* ACTIVITY
Take the entries that follow and return exactly the lines from the one holding "- SP tile loads" through the one holding "sliced; last group", both included. Nothing else is needed.

[Dataset records]
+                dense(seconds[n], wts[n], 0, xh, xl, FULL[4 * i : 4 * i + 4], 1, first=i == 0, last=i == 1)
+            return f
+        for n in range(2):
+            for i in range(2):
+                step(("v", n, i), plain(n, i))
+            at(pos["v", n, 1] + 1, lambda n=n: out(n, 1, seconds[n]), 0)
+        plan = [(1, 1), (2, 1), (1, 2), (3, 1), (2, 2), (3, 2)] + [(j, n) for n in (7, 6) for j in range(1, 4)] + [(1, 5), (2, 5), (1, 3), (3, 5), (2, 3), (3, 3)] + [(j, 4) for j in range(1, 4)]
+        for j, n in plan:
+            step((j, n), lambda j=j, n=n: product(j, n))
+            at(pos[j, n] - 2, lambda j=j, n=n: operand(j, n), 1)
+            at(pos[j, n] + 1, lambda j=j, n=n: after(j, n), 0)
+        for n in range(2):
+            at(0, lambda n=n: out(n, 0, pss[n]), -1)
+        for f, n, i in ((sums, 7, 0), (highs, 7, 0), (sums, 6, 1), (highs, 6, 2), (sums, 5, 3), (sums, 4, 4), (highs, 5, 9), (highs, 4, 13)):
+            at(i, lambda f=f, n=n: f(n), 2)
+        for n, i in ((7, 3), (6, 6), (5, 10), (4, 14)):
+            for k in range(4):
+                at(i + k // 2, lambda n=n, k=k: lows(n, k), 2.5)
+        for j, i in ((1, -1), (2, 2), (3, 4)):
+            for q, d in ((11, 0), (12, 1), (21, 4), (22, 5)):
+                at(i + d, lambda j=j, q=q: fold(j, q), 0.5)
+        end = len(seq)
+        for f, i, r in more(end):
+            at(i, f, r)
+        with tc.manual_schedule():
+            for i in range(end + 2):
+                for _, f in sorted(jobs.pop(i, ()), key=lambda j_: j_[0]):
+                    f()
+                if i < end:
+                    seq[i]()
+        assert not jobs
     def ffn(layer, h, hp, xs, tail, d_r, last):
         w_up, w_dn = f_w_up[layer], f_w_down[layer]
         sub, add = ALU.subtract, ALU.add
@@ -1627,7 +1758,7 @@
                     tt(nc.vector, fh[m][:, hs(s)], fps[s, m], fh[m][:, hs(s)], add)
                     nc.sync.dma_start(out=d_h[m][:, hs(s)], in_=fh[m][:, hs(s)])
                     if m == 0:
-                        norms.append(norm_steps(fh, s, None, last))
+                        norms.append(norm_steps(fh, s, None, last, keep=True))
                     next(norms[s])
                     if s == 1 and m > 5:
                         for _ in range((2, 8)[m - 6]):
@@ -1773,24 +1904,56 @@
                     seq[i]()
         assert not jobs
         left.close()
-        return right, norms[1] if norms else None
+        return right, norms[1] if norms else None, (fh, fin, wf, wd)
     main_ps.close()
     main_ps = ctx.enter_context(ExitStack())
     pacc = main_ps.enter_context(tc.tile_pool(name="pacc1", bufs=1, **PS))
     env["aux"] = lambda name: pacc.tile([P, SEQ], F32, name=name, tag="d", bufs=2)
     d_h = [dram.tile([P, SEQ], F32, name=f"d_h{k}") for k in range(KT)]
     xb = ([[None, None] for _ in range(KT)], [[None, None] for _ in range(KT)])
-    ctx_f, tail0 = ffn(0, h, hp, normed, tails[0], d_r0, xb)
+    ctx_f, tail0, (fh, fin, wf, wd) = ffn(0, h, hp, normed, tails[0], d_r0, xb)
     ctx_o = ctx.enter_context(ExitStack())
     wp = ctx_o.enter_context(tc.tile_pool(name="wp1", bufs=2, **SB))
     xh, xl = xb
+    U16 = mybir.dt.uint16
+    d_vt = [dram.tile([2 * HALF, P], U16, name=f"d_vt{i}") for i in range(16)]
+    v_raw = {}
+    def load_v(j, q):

---

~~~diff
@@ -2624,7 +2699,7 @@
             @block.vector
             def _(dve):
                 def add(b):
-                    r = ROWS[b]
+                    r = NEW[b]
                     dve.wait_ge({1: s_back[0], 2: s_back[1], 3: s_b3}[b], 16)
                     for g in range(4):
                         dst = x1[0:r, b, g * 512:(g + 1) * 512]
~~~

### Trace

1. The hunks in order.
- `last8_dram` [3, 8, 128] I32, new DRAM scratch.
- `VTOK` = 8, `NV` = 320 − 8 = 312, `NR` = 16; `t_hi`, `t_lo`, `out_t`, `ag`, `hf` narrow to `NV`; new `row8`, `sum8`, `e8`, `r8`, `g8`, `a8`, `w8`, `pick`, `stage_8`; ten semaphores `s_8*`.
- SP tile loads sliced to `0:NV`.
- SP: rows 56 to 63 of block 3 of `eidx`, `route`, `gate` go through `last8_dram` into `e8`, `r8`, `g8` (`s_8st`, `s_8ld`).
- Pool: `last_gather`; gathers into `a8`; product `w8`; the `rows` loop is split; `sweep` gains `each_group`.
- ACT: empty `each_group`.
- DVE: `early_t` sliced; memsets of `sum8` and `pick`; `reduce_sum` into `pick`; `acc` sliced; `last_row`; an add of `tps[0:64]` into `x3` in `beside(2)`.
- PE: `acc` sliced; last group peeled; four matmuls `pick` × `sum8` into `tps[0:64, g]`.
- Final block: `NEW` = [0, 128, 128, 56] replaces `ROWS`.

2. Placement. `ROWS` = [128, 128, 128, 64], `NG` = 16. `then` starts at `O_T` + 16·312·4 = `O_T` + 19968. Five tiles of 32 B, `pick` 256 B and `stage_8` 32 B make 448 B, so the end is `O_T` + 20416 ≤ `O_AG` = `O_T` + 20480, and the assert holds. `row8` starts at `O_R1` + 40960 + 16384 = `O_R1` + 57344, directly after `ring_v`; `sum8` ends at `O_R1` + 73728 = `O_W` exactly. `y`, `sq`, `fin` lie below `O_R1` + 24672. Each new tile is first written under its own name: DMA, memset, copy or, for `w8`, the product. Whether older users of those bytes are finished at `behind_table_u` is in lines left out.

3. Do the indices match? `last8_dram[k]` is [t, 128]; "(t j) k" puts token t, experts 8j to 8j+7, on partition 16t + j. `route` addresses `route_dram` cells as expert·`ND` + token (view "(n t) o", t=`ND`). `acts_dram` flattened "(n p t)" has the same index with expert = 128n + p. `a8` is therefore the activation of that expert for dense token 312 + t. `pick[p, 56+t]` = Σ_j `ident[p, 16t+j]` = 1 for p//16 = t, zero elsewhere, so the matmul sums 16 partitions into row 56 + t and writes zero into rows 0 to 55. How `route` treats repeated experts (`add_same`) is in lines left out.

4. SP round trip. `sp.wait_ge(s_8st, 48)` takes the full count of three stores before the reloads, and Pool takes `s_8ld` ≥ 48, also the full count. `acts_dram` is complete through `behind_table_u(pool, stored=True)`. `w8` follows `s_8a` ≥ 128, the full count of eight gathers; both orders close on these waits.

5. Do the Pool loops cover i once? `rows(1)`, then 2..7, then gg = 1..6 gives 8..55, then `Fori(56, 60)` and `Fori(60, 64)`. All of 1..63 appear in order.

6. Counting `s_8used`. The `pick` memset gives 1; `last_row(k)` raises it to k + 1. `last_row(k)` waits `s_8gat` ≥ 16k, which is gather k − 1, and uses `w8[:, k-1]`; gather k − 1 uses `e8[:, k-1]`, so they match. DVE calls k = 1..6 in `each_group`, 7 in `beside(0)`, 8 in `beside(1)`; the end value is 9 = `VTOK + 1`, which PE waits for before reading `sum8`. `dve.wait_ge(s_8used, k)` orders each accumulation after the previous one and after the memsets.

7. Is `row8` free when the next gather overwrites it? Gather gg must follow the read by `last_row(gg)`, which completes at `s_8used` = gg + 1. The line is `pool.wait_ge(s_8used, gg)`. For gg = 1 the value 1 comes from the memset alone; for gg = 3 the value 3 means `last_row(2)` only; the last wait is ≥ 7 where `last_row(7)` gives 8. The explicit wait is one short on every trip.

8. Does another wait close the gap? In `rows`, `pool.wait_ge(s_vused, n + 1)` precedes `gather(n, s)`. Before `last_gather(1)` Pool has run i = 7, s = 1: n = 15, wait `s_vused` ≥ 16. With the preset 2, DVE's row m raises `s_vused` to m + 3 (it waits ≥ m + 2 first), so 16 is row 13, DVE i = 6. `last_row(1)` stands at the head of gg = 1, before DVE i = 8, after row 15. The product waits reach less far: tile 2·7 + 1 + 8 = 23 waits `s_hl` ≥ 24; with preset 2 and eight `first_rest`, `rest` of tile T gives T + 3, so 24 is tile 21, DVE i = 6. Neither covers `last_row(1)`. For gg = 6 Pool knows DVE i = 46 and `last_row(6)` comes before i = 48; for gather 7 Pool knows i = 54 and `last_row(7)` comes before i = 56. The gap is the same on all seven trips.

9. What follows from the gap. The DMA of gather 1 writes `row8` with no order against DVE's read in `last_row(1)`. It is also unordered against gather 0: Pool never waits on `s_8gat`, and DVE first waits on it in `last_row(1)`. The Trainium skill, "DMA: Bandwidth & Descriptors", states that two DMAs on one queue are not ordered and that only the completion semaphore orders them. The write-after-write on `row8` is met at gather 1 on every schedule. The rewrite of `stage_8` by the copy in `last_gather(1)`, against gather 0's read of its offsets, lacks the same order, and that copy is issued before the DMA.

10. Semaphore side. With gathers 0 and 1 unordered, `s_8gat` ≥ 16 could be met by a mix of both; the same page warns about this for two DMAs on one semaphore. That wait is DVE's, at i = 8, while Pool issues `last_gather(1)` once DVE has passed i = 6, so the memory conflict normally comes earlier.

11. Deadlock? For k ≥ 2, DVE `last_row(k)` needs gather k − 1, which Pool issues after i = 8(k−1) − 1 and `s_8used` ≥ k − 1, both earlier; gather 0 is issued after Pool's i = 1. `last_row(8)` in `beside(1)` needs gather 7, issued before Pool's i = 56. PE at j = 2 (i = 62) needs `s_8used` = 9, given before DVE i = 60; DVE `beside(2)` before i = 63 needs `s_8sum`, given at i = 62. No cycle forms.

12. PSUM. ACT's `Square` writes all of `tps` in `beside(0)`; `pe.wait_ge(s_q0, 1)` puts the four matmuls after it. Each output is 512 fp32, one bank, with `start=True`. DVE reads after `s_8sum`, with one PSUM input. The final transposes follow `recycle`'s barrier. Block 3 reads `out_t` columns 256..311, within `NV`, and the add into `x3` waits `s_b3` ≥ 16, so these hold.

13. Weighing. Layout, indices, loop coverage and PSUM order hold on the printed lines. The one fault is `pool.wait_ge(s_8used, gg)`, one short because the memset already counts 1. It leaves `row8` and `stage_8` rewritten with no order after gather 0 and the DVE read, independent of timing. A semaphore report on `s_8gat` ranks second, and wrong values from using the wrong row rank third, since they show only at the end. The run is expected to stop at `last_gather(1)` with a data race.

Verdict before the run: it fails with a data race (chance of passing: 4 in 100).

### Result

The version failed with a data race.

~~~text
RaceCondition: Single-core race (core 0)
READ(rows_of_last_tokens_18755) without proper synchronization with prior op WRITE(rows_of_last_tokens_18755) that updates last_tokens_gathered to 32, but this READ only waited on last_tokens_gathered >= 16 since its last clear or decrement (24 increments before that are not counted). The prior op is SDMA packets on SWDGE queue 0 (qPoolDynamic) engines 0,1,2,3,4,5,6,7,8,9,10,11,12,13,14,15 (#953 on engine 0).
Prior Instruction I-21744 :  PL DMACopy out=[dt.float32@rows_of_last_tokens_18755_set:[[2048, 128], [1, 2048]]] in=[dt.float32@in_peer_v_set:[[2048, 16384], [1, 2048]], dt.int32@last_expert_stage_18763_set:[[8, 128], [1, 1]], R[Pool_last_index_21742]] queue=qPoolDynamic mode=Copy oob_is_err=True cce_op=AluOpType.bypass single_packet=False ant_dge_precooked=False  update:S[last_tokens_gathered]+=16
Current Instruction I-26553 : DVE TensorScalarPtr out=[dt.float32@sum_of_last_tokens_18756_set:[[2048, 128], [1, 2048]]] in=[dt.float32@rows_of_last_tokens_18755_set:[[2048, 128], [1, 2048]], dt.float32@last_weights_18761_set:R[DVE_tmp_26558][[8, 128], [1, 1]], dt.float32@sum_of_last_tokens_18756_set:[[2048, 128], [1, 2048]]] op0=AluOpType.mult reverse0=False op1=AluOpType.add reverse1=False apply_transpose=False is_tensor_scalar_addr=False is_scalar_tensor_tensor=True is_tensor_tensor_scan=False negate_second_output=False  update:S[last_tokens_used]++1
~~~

* RESULT FOR THIS EXERCISE
- SP tile loads sliced to `0:NV`.
- SP: rows 56 to 63 of block 3 of `eidx`, `route`, `gate` go through `last8_dram` into `e8`, `r8`, `g8` (`s_8st`, `s_8ld`).
- Pool: `last_gather`; gathers into `a8`; product `w8`; the `rows` loop is split; `sweep` gains `each_group`.
- ACT: empty `each_group`.
- DVE: `early_t` sliced; memsets of `sum8` and `pick`; `reduce_sum` into `pick`; `acc` sliced; `last_row`; an add of `tps[0:64]` into `x3` in `beside(2)`.
- PE: `acc` sliced; last group peeled; four matmuls `pick` × `sum8` into `tps[0:64, g]`.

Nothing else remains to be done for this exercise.